### WORKING DATA
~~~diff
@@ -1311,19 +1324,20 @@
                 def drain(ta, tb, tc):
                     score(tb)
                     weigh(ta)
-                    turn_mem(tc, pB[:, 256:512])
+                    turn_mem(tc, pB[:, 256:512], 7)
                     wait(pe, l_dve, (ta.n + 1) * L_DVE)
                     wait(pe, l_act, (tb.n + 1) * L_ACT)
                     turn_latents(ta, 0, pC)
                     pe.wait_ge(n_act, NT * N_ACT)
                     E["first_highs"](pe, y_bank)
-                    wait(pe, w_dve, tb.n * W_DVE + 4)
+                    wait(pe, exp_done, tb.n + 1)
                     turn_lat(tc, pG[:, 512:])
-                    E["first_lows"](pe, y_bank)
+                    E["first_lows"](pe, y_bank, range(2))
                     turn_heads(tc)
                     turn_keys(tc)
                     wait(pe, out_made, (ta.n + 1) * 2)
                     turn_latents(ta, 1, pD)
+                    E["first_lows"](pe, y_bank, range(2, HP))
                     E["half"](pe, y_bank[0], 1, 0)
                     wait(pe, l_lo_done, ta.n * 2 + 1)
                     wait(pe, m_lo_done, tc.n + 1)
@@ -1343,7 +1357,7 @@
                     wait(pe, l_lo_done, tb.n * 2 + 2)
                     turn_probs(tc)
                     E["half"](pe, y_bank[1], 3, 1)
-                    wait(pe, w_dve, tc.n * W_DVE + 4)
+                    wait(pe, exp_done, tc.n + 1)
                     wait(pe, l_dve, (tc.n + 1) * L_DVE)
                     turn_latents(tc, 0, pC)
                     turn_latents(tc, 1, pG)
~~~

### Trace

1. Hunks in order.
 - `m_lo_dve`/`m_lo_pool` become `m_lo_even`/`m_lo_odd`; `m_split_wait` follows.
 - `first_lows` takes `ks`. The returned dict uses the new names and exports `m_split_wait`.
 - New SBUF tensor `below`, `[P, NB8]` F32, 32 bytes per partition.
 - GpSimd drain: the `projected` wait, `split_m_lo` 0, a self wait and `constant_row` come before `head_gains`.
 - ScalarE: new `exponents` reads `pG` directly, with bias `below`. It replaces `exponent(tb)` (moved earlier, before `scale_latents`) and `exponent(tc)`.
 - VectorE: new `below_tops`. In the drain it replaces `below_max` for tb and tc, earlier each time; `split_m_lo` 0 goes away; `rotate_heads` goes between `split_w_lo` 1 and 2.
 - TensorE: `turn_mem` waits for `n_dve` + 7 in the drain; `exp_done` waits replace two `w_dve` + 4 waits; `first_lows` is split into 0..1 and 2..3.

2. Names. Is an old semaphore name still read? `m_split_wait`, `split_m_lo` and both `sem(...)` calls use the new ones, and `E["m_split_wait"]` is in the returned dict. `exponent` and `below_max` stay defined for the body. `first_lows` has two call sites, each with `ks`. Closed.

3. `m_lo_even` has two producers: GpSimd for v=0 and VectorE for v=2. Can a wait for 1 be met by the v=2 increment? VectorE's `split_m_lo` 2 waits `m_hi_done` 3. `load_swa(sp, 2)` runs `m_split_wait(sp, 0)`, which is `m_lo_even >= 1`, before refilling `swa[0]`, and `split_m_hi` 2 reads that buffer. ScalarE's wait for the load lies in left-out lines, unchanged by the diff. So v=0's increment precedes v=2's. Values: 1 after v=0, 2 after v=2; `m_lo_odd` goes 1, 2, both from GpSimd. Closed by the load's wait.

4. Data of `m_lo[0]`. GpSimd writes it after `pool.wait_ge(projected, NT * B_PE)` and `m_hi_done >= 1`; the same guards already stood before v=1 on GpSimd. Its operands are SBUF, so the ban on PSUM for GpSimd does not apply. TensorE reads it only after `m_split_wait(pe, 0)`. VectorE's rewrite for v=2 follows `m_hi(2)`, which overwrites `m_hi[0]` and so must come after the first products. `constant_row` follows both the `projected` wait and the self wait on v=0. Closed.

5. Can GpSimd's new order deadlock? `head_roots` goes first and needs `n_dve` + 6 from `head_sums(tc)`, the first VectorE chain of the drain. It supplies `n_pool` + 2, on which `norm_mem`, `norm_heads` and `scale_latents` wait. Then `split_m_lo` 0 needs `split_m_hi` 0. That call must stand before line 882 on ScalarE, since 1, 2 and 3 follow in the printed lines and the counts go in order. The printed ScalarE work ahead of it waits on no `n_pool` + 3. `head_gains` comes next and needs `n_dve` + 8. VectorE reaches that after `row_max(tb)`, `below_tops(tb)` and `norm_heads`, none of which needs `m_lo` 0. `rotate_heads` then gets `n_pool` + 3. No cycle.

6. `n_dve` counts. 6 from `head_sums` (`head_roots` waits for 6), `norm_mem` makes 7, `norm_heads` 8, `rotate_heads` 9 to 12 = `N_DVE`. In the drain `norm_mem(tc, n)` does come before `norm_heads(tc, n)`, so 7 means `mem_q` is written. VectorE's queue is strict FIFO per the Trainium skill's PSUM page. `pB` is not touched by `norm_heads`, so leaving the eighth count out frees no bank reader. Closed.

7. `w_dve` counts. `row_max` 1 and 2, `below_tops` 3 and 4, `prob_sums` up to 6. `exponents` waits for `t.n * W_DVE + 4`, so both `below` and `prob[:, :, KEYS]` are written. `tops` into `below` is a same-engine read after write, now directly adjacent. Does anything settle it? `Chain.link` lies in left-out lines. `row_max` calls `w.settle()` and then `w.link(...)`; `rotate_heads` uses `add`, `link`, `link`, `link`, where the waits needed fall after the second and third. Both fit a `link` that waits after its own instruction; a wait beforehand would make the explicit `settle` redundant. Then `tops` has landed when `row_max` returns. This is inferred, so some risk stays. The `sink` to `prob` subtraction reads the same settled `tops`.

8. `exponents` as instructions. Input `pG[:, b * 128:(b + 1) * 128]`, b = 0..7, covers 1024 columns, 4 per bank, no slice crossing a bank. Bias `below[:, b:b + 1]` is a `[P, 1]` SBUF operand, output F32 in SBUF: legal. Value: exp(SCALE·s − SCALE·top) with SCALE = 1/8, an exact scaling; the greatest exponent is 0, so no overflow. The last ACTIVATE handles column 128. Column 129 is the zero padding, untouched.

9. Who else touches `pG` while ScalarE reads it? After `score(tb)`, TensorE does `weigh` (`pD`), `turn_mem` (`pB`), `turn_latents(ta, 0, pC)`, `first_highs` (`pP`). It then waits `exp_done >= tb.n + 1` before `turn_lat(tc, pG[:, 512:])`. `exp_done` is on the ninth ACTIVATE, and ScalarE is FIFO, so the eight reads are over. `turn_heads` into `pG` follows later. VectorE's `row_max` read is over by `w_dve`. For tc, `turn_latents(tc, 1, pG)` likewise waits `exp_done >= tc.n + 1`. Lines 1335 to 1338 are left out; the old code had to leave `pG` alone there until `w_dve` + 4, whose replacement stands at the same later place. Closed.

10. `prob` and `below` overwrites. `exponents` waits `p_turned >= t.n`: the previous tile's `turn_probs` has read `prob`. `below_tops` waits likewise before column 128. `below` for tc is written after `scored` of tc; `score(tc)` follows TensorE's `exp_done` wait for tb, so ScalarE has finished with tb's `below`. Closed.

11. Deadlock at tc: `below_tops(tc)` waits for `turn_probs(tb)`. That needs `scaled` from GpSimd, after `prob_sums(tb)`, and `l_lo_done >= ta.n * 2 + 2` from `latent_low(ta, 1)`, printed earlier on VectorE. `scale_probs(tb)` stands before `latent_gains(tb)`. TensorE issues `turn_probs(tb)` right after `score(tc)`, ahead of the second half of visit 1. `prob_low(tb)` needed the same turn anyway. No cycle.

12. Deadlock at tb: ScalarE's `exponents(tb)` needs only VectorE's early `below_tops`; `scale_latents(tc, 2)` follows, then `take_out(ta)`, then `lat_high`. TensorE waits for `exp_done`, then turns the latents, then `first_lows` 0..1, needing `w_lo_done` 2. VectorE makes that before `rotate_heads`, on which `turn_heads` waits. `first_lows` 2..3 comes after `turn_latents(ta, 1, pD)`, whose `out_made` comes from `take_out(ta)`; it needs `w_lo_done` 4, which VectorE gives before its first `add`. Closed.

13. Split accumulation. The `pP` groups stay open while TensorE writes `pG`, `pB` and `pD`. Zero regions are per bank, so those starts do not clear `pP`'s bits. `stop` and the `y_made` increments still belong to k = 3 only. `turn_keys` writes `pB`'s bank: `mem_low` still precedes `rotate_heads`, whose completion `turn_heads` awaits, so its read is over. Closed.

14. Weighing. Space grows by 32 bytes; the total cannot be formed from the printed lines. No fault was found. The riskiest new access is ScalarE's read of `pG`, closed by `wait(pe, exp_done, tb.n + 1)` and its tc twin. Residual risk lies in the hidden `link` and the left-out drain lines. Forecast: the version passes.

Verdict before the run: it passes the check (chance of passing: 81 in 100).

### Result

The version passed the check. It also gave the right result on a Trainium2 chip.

* * *

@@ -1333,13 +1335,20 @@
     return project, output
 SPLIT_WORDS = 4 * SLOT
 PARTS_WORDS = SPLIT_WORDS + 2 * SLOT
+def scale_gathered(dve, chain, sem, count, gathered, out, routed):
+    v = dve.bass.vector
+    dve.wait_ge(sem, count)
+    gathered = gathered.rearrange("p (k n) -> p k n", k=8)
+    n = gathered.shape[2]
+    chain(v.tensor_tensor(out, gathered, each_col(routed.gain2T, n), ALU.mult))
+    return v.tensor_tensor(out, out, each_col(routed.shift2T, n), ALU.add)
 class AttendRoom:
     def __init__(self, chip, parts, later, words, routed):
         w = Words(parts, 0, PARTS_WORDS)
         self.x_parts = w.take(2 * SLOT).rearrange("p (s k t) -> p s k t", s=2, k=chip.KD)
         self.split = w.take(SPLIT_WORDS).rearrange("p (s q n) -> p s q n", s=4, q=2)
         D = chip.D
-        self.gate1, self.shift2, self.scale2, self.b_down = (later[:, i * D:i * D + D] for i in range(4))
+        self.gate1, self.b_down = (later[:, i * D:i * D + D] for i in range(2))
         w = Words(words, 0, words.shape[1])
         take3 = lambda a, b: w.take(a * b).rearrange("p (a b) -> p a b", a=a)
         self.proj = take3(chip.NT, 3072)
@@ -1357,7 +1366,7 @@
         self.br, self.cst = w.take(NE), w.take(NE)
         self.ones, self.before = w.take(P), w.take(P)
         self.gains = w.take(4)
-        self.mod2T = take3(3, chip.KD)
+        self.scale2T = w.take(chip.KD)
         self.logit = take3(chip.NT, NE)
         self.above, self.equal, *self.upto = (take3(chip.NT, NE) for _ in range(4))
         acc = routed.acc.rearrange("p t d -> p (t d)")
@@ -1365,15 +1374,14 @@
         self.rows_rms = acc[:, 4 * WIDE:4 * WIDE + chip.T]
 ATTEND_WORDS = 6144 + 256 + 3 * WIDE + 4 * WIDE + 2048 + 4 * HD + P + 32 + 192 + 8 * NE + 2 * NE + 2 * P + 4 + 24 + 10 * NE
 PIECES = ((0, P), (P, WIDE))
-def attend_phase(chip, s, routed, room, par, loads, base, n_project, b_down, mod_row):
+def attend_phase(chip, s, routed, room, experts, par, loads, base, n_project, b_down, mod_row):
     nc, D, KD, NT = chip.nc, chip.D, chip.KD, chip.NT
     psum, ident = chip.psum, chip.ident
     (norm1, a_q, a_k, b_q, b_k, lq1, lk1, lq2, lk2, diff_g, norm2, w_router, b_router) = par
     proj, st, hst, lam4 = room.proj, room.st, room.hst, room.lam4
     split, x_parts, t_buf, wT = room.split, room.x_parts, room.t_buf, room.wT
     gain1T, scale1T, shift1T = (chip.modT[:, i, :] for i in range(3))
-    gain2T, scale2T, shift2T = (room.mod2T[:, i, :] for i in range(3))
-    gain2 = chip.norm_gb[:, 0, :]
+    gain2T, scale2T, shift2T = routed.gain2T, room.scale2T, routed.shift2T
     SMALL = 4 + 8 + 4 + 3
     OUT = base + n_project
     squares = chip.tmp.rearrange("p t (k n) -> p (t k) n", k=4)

--

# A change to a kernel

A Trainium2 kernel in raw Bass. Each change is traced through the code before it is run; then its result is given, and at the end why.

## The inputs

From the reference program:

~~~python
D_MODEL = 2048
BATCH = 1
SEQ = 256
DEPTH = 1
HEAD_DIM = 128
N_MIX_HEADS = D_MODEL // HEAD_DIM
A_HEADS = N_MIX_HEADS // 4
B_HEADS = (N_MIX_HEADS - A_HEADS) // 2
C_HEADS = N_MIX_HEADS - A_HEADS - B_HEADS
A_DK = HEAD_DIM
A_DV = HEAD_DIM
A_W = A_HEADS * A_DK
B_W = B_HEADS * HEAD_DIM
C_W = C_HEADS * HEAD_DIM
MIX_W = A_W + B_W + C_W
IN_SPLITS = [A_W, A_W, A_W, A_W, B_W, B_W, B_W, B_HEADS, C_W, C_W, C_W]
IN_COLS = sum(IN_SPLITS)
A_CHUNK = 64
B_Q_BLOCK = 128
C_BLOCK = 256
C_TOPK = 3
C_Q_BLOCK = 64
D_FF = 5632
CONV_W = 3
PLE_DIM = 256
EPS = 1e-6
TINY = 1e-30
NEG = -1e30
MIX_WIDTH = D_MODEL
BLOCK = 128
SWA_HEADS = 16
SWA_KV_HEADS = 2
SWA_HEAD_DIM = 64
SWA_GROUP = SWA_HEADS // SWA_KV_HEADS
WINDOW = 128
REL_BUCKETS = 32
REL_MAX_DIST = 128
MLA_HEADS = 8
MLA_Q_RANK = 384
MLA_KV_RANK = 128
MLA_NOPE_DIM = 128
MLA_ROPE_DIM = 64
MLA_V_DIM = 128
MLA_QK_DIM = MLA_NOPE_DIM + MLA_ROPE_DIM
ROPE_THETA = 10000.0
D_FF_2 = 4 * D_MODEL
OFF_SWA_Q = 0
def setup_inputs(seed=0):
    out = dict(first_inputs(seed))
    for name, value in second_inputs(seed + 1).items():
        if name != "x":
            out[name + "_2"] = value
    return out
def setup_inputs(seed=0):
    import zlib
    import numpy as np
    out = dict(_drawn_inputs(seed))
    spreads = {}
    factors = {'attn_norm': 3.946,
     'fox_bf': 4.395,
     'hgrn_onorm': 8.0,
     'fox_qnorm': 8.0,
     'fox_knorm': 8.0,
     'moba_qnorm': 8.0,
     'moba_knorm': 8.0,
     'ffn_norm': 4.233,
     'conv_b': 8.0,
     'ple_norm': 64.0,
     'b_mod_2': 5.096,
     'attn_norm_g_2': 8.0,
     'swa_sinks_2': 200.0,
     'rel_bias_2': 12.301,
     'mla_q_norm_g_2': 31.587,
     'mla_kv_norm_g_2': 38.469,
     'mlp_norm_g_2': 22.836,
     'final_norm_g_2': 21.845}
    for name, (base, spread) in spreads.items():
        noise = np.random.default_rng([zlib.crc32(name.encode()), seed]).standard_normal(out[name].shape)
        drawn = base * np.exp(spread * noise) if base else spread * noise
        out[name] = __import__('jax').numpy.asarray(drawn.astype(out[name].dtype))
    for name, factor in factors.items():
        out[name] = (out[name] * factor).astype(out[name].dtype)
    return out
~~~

### DIRECTIONS FOR THIS TASK
Reproduce every line from the entries that holds the word "overwrites".

### FINAL ANSWER
4. Data of `m_lo[0]`. GpSimd writes it after `pool.wait_ge(projected, NT * B_PE)` and `m_hi_done >= 1`; the same guards already stood before v=1 on GpSimd. Its operands are SBUF, so the ban on PSUM for GpSimd does not apply. TensorE reads it only after `m_split_wait(pe, 0)`. VectorE's rewrite for v=2 follows `m_hi(2)`, which overwrites `m_hi[0]` and so must come after the first products. `constant_row` follows both the `projected` wait and the self wait on v=0. Closed.
10. `prob` and `below` overwrites. `exponents` waits `p_turned >= t.n`: the previous tile's `turn_probs` has read `prob`. `below_tops` waits likewise before column 128. `below` for tc is written after `scored` of tc; `score(tc)` follows TensorE's `exp_done` wait for tb, so ScalarE has finished with tb's `below`. Closed.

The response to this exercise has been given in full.